**Exercise**
What is needed is every line of the data that includes the word "invw". Please copy each one.

Source records
• • • •

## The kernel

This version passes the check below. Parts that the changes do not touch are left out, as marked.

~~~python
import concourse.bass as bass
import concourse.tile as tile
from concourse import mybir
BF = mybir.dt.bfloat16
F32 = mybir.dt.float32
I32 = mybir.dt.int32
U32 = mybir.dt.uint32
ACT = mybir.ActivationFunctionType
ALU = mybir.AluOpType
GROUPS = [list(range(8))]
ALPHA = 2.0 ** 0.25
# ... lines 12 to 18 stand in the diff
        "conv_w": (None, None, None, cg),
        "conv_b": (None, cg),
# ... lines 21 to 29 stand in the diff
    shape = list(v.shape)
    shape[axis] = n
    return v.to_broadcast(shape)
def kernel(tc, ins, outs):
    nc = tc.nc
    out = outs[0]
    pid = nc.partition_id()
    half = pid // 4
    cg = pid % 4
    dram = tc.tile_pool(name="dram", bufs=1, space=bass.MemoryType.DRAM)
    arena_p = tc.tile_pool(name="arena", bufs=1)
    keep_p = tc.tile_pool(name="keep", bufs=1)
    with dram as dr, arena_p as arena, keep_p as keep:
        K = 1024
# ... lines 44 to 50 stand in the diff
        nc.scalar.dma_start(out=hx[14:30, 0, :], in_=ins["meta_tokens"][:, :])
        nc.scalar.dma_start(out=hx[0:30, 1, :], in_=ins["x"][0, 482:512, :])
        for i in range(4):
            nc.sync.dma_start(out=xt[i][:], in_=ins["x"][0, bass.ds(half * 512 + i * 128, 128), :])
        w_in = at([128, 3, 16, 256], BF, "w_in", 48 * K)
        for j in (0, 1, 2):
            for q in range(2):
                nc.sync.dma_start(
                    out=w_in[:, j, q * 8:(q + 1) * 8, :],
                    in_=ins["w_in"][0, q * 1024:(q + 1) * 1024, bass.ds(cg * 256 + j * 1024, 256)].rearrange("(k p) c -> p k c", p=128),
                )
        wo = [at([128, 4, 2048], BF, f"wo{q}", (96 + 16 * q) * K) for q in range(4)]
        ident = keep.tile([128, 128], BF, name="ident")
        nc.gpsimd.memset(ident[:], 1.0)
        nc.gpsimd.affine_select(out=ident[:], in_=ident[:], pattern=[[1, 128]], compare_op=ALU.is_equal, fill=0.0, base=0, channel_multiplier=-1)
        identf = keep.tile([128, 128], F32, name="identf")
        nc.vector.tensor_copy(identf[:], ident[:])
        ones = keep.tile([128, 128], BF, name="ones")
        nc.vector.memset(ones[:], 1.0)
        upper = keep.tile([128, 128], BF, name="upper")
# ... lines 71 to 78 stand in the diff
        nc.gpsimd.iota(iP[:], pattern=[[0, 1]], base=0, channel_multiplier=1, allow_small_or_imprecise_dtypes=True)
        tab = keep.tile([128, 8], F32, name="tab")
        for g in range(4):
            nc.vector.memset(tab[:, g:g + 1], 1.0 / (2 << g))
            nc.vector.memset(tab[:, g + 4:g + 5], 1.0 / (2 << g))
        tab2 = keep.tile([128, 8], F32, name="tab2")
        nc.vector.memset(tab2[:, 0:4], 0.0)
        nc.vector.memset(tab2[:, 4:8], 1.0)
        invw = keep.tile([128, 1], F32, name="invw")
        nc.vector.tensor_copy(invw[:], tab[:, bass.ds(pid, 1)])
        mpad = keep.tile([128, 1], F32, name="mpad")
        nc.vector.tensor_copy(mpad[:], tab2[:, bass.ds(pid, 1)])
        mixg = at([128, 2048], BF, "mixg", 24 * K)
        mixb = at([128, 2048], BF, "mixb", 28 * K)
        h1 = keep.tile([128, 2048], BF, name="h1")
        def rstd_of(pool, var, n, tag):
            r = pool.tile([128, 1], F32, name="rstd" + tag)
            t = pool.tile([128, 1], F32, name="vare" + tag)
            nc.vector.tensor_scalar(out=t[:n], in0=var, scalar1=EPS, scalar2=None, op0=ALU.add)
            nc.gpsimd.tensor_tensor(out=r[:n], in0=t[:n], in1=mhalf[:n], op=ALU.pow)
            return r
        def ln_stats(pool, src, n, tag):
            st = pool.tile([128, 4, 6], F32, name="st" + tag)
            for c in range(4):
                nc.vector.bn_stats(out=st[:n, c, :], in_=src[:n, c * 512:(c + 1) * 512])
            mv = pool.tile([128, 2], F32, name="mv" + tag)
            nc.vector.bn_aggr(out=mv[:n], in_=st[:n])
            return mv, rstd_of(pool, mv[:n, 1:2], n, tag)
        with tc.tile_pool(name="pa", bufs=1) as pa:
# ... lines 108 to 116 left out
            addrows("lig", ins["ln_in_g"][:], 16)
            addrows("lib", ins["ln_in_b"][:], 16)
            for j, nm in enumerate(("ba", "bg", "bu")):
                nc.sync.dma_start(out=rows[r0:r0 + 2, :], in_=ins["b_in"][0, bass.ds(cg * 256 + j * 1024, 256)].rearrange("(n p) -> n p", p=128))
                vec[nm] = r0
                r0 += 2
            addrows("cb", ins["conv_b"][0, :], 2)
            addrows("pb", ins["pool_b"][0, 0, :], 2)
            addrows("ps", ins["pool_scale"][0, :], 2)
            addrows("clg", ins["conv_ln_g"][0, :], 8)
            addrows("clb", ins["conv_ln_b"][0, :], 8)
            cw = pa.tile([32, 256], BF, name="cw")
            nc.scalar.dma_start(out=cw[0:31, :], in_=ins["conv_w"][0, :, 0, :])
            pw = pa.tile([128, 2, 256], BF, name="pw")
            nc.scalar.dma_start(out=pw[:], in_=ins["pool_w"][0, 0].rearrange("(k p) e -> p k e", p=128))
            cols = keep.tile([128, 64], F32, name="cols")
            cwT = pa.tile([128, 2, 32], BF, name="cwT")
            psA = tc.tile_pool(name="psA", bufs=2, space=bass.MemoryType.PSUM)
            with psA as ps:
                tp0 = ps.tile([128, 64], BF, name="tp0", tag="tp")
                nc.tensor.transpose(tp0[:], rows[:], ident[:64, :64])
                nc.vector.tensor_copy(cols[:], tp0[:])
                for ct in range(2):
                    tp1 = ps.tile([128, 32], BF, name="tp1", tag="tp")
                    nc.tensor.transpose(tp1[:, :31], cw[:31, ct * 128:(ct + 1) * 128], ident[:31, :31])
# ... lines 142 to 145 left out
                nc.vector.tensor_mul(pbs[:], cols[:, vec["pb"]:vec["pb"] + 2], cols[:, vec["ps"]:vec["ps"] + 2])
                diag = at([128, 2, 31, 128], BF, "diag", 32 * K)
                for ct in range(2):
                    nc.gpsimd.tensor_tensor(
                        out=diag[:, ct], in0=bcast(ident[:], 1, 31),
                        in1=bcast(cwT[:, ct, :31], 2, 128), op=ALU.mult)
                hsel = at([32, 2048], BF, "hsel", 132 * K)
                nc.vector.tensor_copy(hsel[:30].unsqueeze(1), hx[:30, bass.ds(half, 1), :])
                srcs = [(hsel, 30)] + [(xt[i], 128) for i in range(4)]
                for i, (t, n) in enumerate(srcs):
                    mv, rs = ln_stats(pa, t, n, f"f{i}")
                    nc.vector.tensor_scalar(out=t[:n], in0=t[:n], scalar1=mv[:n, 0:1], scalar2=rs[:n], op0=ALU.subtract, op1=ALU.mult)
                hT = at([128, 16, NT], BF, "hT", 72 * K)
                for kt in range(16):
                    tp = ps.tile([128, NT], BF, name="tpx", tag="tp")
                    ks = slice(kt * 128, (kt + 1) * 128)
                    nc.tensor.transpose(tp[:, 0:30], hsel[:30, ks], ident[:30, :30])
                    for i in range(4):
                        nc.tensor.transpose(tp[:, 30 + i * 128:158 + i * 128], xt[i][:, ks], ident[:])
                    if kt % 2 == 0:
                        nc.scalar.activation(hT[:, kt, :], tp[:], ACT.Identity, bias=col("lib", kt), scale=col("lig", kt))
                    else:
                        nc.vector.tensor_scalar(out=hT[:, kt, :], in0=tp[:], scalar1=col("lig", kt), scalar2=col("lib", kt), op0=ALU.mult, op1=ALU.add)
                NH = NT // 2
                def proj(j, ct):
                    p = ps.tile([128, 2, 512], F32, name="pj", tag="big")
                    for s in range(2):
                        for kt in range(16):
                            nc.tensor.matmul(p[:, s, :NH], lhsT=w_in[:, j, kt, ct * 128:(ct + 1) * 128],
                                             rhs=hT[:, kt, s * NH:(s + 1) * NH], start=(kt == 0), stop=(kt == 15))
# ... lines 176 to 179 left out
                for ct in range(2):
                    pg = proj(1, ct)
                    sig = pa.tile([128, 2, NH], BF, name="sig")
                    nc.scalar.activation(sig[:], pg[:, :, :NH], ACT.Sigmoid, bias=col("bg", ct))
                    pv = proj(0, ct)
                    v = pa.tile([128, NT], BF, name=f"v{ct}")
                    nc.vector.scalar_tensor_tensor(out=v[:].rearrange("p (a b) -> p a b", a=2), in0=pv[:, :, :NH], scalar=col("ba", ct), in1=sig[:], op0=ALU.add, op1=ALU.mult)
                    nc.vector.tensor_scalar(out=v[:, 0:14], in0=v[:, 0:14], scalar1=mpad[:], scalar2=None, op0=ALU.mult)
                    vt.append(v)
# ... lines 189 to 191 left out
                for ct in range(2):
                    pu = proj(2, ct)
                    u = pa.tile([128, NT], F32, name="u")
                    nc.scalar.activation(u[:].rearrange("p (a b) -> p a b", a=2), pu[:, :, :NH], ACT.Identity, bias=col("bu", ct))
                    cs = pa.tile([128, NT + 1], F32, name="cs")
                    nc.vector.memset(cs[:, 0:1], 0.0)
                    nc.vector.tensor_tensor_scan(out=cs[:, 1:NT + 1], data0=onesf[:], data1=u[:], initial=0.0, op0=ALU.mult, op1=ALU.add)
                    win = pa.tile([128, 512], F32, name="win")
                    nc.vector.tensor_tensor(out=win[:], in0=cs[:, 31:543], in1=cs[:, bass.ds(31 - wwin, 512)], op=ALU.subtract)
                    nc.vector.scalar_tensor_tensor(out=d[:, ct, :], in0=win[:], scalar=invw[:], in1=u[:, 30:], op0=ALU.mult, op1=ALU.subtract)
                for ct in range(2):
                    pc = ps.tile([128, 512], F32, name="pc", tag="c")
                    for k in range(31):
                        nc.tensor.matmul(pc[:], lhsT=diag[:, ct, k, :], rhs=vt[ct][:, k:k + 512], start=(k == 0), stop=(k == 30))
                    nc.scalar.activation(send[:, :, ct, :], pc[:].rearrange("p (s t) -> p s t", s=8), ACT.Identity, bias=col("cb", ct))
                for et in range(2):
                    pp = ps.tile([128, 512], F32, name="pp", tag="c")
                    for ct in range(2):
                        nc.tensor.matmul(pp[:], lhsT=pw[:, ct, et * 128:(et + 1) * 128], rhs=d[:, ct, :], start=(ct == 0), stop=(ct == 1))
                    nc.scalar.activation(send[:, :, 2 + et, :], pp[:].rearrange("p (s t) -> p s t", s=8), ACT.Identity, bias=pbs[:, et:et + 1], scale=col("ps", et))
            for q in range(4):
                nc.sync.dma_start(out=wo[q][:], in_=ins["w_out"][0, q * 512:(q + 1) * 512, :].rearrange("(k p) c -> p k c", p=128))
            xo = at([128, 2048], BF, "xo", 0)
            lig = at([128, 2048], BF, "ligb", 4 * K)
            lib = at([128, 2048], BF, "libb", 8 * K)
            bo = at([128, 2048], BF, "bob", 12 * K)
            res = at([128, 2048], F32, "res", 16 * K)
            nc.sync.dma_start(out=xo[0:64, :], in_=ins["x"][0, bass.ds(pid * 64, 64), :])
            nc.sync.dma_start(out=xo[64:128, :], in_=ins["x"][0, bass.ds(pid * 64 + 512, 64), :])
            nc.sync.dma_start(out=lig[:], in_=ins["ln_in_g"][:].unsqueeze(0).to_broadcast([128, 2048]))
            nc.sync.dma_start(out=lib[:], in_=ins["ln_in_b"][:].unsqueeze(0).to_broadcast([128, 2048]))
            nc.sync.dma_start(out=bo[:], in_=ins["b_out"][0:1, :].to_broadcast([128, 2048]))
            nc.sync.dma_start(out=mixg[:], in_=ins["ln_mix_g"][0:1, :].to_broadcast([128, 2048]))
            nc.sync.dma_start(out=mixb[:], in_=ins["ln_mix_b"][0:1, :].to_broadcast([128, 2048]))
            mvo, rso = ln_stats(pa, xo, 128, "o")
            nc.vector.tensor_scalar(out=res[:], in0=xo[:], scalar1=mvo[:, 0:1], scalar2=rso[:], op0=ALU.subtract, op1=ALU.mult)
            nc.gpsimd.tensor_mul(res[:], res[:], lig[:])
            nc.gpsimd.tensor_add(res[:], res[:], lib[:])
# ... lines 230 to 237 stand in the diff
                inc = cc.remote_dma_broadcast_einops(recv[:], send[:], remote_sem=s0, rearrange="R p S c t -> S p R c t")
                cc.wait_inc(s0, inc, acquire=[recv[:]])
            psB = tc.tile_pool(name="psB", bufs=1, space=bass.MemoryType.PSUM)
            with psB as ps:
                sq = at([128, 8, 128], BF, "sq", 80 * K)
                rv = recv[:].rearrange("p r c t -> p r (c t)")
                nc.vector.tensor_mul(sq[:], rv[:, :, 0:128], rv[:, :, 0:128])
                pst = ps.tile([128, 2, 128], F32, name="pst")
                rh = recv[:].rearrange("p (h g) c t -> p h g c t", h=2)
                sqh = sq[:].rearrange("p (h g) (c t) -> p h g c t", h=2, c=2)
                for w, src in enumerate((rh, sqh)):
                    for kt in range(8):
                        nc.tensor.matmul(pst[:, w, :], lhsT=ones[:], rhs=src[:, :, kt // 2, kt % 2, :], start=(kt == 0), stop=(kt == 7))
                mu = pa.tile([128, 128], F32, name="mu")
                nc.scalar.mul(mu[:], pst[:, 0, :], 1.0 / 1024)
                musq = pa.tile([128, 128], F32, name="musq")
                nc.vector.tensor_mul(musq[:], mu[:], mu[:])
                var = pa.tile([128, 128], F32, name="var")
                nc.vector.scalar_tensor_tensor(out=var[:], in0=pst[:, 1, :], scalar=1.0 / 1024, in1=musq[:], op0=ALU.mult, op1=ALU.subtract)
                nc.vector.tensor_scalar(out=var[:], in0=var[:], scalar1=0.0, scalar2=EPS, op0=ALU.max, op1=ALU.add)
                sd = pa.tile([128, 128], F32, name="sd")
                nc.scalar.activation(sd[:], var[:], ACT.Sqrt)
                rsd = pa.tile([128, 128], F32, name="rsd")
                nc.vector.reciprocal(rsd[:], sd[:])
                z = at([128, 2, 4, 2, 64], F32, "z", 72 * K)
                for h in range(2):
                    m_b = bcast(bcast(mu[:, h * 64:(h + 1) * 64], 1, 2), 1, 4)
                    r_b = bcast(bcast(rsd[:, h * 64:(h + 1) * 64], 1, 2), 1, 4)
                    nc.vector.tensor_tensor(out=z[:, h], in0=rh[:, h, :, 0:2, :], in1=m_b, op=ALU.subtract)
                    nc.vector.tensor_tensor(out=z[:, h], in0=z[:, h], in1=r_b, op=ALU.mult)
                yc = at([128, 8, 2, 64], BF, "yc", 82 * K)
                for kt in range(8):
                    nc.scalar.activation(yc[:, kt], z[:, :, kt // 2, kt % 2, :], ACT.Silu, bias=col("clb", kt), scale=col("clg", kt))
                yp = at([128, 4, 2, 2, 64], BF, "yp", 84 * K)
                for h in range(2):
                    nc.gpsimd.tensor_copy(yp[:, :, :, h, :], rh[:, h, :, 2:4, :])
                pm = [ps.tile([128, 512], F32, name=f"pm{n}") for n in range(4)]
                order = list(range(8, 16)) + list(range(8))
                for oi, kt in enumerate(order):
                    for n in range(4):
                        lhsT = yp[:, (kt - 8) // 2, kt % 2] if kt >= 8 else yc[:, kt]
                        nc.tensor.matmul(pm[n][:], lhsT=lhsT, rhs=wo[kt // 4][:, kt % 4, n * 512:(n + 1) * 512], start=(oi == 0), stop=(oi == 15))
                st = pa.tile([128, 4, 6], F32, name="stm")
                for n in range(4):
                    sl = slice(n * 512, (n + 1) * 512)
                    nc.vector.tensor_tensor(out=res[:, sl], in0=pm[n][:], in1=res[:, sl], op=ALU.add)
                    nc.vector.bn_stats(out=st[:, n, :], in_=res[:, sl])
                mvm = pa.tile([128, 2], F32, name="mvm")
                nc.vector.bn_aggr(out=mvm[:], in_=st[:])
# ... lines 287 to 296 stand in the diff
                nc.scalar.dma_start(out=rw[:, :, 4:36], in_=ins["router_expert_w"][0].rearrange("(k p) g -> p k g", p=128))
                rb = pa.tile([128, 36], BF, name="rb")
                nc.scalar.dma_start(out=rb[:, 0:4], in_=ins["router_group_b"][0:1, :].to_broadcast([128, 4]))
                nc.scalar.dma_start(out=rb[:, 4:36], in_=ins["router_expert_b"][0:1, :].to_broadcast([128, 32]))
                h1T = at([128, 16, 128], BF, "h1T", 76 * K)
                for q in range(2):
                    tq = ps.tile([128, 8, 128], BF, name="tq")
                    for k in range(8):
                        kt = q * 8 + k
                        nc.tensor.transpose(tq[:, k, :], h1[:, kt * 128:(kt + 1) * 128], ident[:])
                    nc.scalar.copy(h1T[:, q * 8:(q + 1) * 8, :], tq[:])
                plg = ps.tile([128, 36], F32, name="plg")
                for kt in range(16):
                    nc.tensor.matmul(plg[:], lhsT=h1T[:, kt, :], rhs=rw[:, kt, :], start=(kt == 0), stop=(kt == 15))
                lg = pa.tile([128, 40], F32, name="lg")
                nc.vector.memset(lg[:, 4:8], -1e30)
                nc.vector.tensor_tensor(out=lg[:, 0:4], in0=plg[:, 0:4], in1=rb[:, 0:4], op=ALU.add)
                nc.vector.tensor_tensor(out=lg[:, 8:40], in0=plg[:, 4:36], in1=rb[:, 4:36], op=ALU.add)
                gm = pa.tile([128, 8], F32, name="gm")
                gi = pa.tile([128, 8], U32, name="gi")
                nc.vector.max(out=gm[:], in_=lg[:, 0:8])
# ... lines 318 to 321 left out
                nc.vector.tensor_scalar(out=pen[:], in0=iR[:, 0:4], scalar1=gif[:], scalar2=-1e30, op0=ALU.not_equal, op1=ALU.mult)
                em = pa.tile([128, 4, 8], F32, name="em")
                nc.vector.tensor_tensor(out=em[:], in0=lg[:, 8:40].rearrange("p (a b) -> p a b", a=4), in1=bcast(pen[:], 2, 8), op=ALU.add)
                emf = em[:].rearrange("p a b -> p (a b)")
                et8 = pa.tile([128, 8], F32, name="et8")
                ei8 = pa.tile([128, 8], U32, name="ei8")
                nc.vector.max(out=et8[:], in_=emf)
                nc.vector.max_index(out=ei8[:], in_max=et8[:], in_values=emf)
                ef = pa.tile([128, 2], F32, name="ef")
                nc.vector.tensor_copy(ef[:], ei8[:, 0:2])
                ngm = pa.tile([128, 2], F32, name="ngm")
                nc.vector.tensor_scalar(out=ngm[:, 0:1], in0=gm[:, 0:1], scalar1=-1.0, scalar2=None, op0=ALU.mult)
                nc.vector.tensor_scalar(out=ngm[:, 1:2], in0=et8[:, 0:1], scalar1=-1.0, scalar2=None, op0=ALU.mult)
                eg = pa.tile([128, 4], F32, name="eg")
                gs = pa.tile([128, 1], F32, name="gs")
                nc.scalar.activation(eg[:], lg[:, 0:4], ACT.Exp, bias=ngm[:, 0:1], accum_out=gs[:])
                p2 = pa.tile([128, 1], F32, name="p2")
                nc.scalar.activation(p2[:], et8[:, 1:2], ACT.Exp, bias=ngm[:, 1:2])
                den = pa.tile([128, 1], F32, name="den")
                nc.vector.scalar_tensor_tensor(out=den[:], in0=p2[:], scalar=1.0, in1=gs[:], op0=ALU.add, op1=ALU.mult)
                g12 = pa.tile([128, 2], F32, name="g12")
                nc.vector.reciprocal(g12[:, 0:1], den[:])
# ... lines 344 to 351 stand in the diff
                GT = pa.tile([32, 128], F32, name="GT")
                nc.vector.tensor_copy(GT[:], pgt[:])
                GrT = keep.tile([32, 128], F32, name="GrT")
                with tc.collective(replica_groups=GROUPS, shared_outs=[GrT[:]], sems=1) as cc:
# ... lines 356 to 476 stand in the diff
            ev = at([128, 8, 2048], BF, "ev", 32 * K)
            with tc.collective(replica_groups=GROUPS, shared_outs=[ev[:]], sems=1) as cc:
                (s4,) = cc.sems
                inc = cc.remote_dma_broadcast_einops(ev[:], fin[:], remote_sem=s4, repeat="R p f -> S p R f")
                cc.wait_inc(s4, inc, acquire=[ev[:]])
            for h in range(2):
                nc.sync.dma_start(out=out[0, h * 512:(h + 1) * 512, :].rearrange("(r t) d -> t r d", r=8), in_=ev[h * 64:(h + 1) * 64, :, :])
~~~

• • • •

**Output for this task**
        invw = keep.tile([128, 1], F32, name="invw")
        nc.vector.tensor_copy(invw[:], tab[:, bass.ds(pid, 1)])
                    nc.vector.scalar_tensor_tensor(out=d[:, ct, :], in0=win[:], scalar=invw[:], in1=u[:, 30:], op0=ALU.mult, op1=ALU.subtract)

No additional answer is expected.